Nothing but the lines below between the line holding "m. Nothing remains." and the line holding "11. q2 (12): SH/SC", inclusive, should appear in the answer, each set down exactly.

• • • • •

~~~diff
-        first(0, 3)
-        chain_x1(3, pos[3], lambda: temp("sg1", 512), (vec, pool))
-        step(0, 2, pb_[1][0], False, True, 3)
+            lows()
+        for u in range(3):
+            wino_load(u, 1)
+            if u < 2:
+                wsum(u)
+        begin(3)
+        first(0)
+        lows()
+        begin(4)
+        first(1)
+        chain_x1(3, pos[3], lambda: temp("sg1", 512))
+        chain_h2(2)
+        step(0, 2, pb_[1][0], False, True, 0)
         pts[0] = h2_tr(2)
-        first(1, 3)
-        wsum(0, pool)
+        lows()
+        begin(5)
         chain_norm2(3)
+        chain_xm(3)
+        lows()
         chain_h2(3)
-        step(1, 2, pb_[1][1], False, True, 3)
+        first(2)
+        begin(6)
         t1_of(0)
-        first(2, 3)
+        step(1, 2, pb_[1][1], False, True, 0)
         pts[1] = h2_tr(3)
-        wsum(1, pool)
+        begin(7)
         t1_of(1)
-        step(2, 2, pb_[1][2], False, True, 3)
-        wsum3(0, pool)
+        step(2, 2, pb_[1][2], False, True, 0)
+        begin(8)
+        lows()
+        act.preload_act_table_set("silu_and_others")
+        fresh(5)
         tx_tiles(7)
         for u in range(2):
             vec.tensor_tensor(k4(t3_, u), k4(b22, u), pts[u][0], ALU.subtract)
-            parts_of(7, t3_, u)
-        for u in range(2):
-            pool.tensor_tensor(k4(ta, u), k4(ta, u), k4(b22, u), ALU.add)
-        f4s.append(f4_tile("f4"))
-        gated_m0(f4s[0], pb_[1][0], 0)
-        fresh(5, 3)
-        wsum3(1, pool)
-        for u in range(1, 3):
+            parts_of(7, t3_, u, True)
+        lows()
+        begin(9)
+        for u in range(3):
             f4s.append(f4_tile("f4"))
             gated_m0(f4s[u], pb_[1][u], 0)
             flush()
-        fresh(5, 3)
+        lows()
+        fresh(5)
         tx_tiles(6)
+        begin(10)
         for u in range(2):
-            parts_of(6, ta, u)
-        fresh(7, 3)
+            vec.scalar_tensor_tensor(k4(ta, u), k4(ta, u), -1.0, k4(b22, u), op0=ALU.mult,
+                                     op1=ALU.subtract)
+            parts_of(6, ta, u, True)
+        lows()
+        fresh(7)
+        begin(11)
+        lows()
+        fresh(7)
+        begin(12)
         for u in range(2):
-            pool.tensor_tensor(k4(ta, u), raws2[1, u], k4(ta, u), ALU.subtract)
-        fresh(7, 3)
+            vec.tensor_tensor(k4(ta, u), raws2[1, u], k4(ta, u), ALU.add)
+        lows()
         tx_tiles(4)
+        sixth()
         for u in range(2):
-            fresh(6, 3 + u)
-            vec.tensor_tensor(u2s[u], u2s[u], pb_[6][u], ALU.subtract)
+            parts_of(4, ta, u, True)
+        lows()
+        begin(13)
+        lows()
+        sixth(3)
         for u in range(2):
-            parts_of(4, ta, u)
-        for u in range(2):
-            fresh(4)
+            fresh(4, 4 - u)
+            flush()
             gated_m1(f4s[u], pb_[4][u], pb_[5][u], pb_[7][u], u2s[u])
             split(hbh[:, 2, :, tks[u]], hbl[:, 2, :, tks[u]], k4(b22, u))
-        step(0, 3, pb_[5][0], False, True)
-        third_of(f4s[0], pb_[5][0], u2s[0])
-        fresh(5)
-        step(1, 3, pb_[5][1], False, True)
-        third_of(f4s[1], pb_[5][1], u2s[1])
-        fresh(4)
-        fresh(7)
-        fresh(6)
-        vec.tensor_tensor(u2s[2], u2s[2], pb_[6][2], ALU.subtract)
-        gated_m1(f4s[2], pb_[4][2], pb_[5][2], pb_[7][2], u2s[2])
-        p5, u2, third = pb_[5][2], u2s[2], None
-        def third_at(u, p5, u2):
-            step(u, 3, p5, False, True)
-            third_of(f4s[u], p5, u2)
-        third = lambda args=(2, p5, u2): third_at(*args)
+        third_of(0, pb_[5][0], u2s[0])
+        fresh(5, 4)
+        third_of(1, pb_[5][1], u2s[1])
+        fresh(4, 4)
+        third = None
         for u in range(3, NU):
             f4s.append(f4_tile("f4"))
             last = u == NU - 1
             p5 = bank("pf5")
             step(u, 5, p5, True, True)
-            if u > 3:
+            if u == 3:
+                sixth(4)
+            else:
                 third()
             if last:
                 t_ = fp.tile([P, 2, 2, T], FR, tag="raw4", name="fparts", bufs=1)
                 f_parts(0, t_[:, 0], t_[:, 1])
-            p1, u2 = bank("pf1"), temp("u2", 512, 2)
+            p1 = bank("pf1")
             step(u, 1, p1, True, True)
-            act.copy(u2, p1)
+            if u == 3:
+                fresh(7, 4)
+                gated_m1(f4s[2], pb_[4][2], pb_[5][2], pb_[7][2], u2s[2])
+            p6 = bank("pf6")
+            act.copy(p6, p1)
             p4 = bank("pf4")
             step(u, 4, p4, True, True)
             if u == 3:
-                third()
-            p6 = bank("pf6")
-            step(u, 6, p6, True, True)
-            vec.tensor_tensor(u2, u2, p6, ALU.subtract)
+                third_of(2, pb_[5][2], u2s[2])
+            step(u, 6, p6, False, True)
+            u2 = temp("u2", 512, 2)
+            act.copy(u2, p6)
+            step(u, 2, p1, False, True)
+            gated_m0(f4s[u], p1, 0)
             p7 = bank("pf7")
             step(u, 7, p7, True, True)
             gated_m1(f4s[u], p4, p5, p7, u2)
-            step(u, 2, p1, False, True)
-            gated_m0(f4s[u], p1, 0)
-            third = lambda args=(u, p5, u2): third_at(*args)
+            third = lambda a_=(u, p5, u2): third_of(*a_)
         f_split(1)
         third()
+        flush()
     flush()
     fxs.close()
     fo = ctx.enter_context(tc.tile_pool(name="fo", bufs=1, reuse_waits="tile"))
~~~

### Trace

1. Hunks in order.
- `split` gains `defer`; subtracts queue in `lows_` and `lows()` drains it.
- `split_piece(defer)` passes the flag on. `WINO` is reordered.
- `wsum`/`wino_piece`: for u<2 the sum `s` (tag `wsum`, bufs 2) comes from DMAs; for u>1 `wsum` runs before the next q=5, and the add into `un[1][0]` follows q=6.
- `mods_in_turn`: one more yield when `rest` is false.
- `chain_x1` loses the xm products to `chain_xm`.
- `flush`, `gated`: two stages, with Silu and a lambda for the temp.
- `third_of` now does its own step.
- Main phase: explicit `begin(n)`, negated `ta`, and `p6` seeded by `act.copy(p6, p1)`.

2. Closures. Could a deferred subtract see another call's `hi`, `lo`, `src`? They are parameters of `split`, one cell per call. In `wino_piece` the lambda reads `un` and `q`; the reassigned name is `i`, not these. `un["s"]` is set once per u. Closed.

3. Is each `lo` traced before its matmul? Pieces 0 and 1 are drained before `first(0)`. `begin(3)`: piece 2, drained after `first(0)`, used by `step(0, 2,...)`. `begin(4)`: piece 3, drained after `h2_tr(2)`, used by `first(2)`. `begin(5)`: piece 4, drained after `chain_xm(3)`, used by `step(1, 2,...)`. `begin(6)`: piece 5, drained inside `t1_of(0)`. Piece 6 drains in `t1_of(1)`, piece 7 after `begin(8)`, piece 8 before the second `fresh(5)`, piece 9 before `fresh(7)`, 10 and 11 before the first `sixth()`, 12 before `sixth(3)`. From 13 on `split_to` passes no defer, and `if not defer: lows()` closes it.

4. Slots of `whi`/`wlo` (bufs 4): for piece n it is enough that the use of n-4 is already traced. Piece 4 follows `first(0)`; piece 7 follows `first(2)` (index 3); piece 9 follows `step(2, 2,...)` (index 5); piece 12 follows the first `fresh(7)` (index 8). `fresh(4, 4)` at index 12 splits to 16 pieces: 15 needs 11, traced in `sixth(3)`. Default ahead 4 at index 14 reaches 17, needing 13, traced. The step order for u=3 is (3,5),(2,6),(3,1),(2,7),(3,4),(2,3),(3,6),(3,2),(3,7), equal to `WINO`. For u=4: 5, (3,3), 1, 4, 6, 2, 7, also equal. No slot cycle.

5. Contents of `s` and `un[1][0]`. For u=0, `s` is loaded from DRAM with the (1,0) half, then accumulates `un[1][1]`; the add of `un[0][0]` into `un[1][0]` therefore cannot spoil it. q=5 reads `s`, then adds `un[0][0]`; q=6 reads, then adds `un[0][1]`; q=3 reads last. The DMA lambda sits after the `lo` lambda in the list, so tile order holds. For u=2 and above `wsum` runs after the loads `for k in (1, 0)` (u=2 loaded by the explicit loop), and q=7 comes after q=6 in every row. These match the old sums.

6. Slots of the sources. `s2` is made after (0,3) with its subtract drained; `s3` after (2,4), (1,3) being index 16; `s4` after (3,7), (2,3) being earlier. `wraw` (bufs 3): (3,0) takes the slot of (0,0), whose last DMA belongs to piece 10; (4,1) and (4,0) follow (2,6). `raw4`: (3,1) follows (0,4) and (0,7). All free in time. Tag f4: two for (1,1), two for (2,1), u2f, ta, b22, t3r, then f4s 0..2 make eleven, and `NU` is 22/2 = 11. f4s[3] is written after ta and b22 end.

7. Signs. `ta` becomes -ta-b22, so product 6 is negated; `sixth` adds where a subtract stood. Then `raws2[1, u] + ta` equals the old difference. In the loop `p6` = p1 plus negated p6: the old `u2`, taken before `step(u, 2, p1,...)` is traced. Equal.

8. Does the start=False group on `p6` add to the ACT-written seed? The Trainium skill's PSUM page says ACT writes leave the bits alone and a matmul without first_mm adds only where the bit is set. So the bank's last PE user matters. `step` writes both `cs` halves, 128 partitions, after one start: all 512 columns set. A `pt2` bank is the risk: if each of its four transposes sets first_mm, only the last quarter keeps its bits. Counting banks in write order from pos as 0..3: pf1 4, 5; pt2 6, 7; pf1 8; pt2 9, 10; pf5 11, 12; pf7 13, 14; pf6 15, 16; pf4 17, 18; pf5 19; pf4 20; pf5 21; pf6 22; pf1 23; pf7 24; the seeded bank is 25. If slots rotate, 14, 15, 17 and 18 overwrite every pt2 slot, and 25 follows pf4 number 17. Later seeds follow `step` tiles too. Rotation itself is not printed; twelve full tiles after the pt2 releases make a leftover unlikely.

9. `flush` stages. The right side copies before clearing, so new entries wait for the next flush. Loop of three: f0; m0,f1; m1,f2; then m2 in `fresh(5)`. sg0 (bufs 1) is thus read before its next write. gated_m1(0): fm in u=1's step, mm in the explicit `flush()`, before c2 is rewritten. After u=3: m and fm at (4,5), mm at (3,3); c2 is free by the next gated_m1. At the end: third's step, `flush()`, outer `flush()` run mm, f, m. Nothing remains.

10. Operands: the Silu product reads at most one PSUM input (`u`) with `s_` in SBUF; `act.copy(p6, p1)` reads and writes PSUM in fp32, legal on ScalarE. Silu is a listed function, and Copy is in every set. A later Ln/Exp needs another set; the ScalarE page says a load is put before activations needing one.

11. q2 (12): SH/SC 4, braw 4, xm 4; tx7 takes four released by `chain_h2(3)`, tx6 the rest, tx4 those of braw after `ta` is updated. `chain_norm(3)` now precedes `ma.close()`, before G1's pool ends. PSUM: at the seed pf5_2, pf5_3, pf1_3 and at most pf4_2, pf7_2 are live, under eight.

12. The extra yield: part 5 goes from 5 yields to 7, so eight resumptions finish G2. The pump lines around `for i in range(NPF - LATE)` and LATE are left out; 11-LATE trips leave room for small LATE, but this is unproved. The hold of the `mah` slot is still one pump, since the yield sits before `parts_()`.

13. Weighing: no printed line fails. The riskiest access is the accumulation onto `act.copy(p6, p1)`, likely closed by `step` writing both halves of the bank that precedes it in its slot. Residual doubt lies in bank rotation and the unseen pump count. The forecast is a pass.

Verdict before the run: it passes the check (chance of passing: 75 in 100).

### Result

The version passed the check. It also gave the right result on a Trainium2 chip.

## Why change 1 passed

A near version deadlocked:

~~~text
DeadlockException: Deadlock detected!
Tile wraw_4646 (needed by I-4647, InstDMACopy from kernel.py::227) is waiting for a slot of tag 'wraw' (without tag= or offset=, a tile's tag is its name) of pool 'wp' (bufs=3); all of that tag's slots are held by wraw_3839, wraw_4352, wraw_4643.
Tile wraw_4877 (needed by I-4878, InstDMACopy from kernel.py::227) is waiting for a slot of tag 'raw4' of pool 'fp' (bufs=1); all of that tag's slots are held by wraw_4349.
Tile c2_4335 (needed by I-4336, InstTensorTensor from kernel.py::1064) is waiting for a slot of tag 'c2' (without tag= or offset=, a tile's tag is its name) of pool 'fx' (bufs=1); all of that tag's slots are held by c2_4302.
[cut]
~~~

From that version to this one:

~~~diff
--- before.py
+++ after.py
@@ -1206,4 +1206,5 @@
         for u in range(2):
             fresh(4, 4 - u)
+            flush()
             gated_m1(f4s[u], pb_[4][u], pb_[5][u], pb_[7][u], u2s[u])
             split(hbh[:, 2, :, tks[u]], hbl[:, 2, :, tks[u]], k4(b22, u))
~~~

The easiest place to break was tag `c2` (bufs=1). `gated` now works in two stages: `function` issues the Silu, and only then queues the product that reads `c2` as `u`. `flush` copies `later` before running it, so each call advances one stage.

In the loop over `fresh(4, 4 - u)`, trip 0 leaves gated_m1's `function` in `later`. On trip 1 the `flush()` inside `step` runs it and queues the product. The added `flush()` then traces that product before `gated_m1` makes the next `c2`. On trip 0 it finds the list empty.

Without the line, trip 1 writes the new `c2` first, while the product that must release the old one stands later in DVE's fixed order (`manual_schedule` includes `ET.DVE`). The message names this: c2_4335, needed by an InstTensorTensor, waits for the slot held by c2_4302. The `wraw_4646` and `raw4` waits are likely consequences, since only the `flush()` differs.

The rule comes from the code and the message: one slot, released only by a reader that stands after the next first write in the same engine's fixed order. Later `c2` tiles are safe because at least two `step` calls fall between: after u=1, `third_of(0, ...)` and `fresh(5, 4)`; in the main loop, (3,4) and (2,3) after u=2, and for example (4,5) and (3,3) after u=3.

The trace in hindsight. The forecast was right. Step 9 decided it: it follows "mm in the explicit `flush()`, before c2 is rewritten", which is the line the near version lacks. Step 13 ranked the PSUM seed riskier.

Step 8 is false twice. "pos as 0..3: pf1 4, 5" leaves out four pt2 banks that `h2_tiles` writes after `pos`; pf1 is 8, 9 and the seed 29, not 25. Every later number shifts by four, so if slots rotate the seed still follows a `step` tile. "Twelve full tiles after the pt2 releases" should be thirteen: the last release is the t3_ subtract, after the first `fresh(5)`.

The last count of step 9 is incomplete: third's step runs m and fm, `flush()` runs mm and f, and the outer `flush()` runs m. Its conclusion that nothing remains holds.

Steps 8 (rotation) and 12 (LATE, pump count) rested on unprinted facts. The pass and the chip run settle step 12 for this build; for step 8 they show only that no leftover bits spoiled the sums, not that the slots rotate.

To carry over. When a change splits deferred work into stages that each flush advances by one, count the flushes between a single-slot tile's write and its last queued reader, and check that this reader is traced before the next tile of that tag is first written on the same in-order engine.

• • • • •

* **RESPONSE AREA**:
9. `flush` stages. The right side copies before clearing, so new entries wait for the next flush. Loop of three: f0; m0,f1; m1,f2; then m2 in `fresh(5)`. sg0 (bufs 1) is thus read before its next write. gated_m1(0): fm in u=1's step, mm in the explicit `flush()`, before c2 is rewritten. After u=3: m and fm at (4,5), mm at (3,3); c2 is free by the next gated_m1. At the end: third's step, `flush()`, outer `flush()` run mm, f, m. Nothing remains.

10. Operands: the Silu product reads at most one PSUM input (`u`) with `s_` in SBUF; `act.copy(p6, p1)` reads and writes PSUM in fp32, legal on ScalarE. Silu is a listed function, and Copy is in every set. A later Ln/Exp needs another set; the ScalarE page says a load is put before activations needing one.

11. q2 (12): SH/SC 4, braw 4, xm 4; tx7 takes four released by `chain_h2(3)`, tx6 the rest, tx4 those of braw after `ta` is updated. `chain_norm(3)` now precedes `ma.close()`, before G1's pool ends. PSUM: at the seed pf5_2, pf5_3, pf1_3 and at most pf4_2, pf7_2 are live, under eight.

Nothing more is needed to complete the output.